# TASK MATERIAL

++++

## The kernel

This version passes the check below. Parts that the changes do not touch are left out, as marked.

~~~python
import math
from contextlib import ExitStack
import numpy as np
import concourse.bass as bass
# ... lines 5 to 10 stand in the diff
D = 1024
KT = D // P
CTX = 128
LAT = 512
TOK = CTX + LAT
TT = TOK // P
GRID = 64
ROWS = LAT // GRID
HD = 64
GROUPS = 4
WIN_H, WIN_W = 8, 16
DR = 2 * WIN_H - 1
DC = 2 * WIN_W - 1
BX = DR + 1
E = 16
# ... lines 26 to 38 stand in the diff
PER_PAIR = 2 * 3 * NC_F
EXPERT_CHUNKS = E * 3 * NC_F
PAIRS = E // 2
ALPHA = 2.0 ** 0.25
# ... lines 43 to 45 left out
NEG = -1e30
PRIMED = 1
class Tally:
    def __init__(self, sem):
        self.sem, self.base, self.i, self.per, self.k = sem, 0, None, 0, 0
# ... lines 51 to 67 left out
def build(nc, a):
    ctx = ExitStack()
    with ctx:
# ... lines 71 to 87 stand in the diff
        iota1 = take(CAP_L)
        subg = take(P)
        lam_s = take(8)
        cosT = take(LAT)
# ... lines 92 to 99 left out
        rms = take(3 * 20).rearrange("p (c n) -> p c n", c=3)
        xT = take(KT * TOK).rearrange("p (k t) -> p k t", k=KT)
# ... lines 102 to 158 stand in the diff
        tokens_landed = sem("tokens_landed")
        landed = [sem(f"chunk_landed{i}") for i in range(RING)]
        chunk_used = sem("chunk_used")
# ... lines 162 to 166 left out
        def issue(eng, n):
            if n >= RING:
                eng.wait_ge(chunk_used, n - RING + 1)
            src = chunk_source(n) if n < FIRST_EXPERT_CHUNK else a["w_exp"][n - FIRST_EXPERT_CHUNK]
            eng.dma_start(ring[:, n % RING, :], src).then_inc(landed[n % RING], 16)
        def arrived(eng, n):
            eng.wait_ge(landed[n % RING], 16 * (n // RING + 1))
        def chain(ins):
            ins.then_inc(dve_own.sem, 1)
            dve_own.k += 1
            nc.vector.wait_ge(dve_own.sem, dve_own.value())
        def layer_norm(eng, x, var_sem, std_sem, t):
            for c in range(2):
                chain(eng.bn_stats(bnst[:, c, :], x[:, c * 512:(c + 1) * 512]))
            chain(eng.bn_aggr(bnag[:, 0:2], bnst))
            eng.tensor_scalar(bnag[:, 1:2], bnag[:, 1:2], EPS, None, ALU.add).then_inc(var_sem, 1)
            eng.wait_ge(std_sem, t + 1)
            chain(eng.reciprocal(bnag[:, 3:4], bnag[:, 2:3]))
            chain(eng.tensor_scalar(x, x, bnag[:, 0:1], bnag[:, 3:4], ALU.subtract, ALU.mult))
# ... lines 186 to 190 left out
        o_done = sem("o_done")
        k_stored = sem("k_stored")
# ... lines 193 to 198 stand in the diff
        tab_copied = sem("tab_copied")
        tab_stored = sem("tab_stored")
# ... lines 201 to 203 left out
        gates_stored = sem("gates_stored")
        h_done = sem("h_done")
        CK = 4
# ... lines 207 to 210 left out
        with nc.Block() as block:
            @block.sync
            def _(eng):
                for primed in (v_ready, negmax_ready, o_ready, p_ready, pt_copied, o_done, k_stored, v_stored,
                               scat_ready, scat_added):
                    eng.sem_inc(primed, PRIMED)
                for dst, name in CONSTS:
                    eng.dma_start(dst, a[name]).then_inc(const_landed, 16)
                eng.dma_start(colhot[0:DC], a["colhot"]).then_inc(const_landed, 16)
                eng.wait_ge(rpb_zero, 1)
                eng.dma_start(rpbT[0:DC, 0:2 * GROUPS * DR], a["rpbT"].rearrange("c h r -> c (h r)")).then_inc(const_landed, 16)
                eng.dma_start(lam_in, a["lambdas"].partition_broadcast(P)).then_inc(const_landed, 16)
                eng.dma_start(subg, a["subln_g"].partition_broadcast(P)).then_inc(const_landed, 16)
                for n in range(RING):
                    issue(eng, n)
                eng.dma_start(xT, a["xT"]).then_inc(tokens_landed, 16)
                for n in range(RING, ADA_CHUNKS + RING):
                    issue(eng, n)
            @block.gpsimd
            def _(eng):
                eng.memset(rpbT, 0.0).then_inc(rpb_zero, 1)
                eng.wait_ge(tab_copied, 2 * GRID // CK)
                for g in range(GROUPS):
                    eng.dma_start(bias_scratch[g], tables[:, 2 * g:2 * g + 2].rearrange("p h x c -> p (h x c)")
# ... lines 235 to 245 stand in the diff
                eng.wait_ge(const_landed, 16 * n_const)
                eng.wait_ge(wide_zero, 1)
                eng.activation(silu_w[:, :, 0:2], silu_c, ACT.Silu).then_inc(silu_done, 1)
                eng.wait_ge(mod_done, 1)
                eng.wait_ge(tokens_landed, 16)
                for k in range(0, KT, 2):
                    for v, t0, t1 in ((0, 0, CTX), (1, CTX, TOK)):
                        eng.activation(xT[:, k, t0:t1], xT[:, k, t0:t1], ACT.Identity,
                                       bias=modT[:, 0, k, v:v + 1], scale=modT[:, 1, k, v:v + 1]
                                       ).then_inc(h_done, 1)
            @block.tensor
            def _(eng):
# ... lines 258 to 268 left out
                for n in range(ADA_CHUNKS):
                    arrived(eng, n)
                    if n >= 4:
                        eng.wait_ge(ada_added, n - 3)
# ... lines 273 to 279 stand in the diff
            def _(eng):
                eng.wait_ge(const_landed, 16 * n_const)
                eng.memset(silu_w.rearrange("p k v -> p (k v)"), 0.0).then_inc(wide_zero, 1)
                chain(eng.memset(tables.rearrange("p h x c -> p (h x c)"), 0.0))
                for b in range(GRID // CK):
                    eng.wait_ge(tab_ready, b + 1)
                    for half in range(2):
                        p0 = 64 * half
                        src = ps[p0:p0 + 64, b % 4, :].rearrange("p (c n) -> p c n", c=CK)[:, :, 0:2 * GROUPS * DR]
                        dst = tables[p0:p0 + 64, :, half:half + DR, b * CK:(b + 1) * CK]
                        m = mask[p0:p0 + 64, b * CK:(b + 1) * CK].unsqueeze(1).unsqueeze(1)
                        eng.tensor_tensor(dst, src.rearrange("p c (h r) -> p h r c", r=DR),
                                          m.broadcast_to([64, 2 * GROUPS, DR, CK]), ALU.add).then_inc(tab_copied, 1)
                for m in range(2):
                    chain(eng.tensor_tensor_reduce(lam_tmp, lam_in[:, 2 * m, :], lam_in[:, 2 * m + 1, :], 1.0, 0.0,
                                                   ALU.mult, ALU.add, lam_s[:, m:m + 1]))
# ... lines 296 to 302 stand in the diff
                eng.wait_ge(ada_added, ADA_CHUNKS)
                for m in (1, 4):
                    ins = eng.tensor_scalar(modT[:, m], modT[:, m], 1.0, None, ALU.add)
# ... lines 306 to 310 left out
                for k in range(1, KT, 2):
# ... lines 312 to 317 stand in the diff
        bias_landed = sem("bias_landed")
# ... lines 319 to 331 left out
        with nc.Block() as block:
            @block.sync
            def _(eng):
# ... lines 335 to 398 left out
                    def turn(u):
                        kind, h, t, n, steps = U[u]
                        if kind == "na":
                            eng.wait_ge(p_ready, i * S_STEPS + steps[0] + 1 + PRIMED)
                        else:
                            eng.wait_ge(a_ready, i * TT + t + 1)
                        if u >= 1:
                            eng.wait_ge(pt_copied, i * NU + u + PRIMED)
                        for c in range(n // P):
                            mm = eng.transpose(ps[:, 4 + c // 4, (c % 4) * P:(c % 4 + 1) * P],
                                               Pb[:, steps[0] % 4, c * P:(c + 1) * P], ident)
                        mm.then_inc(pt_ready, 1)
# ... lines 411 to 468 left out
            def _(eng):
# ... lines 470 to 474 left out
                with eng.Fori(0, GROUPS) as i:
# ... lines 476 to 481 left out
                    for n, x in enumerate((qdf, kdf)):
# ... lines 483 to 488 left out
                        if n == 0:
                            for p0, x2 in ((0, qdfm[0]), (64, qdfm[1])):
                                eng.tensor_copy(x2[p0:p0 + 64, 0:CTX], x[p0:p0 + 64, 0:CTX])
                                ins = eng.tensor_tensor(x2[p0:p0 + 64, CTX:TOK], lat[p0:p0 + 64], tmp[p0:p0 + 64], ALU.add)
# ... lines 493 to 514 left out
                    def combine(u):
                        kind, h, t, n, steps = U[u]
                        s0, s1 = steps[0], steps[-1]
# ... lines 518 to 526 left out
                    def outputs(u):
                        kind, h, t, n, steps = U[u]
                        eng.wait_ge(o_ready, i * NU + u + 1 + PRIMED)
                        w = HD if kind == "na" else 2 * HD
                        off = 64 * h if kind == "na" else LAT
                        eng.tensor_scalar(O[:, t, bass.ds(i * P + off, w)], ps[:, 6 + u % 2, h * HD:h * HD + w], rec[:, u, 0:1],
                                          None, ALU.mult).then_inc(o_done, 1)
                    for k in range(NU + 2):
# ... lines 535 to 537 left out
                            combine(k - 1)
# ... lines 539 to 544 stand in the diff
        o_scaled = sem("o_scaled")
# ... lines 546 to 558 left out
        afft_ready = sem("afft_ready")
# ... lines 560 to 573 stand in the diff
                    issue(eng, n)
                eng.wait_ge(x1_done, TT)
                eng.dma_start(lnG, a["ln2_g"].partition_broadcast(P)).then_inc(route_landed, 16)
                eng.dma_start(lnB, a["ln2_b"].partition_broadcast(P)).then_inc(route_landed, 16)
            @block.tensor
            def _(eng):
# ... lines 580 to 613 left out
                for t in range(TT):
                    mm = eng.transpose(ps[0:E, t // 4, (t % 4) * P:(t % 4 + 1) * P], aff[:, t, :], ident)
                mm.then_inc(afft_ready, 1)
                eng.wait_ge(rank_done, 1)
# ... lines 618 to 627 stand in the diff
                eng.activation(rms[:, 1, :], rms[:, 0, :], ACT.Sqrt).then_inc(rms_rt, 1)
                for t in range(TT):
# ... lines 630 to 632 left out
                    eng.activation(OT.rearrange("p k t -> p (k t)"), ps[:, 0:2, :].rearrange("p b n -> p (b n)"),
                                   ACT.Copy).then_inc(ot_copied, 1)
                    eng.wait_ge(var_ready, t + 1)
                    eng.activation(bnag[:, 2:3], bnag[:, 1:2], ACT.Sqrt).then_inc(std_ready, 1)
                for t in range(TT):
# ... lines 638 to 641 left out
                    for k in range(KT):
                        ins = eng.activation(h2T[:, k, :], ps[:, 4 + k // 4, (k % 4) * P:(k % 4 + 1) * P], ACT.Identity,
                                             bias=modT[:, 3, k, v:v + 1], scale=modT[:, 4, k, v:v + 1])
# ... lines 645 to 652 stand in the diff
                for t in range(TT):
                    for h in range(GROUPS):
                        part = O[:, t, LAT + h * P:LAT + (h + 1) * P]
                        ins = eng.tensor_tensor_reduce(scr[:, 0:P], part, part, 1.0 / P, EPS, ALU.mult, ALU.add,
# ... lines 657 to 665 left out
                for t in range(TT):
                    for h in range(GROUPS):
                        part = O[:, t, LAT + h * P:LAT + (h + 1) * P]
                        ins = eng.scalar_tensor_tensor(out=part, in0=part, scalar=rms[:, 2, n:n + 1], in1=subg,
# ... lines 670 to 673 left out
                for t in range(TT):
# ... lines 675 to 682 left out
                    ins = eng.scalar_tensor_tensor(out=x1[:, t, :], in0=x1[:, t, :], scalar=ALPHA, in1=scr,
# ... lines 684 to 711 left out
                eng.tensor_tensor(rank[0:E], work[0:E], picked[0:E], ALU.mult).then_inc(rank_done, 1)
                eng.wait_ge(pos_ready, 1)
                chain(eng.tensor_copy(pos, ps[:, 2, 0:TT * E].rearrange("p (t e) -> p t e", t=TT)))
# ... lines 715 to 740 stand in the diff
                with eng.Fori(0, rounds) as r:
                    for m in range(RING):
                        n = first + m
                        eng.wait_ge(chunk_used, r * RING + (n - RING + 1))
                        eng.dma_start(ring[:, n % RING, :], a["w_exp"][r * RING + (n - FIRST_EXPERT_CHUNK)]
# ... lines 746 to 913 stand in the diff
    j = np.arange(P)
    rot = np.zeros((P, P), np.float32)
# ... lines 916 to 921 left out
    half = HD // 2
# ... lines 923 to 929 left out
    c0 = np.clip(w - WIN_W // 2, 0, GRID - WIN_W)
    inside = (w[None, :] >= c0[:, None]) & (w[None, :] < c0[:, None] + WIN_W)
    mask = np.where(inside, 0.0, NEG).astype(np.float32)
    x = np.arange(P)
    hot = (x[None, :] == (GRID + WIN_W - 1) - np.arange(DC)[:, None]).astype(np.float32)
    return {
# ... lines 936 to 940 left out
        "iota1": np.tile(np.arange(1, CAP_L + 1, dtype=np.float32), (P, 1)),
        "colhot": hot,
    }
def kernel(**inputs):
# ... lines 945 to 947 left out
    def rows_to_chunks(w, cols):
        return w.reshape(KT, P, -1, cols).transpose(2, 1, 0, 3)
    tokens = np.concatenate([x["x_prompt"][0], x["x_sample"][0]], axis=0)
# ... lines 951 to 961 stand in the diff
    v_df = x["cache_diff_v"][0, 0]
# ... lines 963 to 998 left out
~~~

++++

From the records above, copy only the lines starting with the line that holds "off = 64 * h" and going on through the line that holds "mm = eng.transpose(ps[0:E, t", exactly as written.

                        off = 64 * h if kind == "na" else LAT
                        eng.tensor_scalar(O[:, t, bass.ds(i * P + off, w)], ps[:, 6 + u % 2, h * HD:h * HD + w], rec[:, u, 0:1],
                                          None, ALU.mult).then_inc(o_done, 1)
                    for k in range(NU + 2):
# ... lines 535 to 537 left out
                            combine(k - 1)
# ... lines 539 to 544 stand in the diff
        o_scaled = sem("o_scaled")
# ... lines 546 to 558 left out
        afft_ready = sem("afft_ready")
# ... lines 560 to 573 stand in the diff
                    issue(eng, n)
                eng.wait_ge(x1_done, TT)
                eng.dma_start(lnG, a["ln2_g"].partition_broadcast(P)).then_inc(route_landed, 16)
                eng.dma_start(lnB, a["ln2_b"].partition_broadcast(P)).then_inc(route_landed, 16)
            @block.tensor
            def _(eng):
# ... lines 580 to 613 left out
                for t in range(TT):
                    mm = eng.transpose(ps[0:E, t // 4, (t % 4) * P:(t % 4 + 1) * P], aff[:, t, :], ident)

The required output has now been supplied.